SOURCE INFORMATION:
==============================
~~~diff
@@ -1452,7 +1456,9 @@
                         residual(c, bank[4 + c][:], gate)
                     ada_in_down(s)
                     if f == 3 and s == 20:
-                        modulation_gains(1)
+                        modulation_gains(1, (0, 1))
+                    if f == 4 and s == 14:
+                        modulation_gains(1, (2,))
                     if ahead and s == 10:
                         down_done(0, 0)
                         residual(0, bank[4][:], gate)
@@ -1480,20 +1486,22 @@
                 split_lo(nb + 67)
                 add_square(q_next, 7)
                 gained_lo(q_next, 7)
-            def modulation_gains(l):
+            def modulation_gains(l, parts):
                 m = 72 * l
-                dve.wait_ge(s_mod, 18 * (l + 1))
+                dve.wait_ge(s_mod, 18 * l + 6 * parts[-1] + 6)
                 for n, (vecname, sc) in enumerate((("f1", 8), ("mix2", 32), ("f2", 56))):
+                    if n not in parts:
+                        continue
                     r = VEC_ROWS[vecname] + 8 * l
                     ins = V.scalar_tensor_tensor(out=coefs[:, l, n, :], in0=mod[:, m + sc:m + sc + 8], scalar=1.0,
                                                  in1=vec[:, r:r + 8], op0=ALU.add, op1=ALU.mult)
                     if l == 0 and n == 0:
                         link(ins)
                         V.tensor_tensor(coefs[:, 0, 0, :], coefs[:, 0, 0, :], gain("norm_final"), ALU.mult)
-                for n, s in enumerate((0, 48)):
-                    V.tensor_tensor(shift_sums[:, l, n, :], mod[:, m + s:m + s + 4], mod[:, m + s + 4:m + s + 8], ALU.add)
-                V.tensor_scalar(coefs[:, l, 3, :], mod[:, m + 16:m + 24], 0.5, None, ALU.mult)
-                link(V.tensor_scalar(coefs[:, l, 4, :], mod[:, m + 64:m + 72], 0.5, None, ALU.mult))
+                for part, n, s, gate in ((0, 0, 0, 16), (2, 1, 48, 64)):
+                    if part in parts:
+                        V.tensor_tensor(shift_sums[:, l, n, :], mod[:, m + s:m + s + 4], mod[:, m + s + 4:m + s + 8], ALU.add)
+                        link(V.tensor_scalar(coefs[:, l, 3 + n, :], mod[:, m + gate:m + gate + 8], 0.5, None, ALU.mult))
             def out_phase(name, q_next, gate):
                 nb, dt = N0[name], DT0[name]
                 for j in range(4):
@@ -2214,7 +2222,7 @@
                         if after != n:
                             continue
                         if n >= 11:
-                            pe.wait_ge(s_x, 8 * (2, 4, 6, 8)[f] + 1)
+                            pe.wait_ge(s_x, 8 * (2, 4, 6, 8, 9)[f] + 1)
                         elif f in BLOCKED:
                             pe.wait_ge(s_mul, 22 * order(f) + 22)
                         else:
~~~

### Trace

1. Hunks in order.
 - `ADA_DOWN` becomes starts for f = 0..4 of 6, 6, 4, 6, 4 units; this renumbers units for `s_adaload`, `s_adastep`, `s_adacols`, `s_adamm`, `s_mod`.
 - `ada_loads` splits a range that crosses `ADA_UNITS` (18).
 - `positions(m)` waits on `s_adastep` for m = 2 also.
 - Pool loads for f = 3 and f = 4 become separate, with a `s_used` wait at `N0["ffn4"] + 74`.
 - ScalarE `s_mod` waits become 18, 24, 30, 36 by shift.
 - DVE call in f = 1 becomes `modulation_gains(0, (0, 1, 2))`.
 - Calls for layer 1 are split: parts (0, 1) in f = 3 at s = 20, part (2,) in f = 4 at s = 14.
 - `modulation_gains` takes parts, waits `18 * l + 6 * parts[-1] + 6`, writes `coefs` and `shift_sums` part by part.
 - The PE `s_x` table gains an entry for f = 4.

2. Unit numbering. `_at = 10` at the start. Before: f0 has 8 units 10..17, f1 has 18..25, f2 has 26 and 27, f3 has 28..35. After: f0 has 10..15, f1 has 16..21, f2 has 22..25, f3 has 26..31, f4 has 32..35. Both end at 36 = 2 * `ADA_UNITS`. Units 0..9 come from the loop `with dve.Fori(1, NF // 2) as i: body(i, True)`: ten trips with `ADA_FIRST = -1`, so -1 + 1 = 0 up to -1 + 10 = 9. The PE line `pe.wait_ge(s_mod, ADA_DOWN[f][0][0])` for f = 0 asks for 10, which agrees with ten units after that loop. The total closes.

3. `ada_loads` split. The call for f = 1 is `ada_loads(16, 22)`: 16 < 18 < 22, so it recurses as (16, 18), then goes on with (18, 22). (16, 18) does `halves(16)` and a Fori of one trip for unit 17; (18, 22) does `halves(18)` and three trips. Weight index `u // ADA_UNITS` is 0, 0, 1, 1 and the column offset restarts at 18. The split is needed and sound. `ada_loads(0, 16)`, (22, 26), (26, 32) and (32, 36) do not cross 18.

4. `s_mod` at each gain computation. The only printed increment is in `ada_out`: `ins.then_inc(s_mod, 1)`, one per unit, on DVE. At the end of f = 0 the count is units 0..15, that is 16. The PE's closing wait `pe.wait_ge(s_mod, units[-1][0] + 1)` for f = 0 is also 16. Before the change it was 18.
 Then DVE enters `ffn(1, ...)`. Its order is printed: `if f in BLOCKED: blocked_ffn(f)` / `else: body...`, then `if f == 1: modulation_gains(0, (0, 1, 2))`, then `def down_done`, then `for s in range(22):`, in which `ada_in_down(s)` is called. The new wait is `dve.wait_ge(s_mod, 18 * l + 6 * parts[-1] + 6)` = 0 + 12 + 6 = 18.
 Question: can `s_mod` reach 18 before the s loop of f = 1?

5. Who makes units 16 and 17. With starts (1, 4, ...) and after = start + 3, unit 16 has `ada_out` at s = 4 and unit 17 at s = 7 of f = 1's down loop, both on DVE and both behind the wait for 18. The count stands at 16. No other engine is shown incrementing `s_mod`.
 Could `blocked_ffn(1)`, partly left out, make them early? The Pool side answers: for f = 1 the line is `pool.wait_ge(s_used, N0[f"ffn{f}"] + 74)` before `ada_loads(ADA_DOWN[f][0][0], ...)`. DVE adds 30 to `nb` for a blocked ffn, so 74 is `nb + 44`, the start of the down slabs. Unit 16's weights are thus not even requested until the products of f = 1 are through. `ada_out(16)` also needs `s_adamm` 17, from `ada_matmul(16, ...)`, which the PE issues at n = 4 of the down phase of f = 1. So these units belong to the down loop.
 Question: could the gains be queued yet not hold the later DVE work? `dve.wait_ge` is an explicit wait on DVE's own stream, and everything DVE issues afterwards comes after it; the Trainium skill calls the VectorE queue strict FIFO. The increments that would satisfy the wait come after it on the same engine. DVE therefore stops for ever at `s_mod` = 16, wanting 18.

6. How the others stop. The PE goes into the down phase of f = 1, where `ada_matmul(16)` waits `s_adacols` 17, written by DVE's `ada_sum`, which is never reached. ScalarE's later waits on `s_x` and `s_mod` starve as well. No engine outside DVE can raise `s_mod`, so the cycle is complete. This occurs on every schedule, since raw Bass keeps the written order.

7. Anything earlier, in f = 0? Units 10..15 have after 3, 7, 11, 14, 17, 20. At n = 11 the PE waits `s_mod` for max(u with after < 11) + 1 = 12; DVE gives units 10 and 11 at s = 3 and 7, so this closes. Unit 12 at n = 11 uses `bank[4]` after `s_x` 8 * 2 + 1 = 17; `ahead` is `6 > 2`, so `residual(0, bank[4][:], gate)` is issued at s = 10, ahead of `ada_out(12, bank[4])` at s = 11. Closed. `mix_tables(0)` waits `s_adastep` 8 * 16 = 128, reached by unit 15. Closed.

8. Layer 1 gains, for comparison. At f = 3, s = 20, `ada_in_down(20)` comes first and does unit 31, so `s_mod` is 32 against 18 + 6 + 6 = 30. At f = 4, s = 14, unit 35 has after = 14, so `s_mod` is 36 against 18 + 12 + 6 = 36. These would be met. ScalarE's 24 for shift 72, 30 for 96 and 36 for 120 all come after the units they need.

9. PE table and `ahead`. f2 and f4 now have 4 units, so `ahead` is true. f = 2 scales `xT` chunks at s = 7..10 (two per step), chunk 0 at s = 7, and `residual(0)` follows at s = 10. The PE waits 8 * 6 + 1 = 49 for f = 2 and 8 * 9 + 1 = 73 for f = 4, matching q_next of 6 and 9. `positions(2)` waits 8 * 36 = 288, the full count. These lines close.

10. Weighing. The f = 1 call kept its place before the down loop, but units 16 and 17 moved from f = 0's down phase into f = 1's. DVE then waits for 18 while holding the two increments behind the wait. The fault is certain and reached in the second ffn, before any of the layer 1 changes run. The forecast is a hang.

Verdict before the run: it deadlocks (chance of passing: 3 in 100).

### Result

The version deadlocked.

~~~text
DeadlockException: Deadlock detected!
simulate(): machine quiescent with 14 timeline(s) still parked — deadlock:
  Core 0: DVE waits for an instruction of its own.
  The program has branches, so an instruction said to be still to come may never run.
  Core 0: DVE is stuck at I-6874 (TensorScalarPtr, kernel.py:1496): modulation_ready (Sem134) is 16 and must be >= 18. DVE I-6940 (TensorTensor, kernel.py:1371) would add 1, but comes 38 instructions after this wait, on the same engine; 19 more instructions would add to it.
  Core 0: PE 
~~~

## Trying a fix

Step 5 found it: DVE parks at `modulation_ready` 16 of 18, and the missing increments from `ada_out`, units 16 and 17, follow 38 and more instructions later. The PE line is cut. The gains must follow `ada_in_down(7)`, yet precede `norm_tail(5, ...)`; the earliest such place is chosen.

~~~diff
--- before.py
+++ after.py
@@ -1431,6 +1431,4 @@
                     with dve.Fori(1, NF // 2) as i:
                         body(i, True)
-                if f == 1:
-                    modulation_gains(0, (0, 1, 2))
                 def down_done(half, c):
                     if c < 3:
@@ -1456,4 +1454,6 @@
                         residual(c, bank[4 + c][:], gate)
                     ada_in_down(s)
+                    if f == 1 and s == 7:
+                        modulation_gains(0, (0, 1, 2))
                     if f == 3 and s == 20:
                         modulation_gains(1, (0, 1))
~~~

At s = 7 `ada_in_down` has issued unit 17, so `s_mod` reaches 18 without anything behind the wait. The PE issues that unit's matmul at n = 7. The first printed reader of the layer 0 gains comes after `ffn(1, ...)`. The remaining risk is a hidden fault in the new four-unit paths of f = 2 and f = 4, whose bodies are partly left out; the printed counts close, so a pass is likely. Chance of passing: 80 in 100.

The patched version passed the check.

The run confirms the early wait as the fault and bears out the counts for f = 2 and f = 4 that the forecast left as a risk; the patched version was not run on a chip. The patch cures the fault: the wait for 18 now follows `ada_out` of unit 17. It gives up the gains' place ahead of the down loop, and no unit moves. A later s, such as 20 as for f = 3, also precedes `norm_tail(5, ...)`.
==============================
TASK GOAL: Where the word "still" shows up in a line of the listing, return that line.

SOLUTION BELOW:
simulate(): machine quiescent with 14 timeline(s) still parked — deadlock:
  The program has branches, so an instruction said to be still to come may never run.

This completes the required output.